** Stored data **
┄┄┄┄┄┄┄┄┄┄

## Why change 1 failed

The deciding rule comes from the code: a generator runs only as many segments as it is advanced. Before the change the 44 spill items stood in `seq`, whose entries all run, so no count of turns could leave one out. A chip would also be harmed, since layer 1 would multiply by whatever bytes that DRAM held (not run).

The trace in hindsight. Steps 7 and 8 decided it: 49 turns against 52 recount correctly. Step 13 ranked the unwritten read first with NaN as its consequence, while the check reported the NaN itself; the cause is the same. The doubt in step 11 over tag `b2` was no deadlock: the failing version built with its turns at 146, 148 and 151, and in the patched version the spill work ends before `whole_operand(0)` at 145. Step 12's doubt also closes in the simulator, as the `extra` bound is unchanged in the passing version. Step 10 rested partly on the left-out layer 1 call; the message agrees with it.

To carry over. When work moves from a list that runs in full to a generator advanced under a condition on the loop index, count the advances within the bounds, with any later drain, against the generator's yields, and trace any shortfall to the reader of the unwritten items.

┄┄┄┄┄┄┄┄┄┄

** Exercise requirements **
From the data above, copy each line exactly.

** Solution to the problem **
## Why change 1 failed

The deciding rule comes from the code: a generator runs only as many segments as it is advanced. Before the change the 44 spill items stood in `seq`, whose entries all run, so no count of turns could leave one out. A chip would also be harmed, since layer 1 would multiply by whatever bytes that DRAM held (not run).

The trace in hindsight. Steps 7 and 8 decided it: 49 turns against 52 recount correctly. Step 13 ranked the unwritten read first with NaN as its consequence, while the check reported the NaN itself; the cause is the same. The doubt in step 11 over tag `b2` was no deadlock: the failing version built with its turns at 146, 148 and 151, and in the patched version the spill work ends before `whole_operand(0)` at 145. Step 12's doubt also closes in the simulator, as the `extra` bound is unchanged in the passing version. Step 10 rested partly on the left-out layer 1 call; the message agrees with it.

To carry over. When work moves from a list that runs in full to a generator advanced under a condition on the loop index, count the advances within the bounds, with any later drain, against the generator's yields, and trace any shortfall to the reader of the unwritten items.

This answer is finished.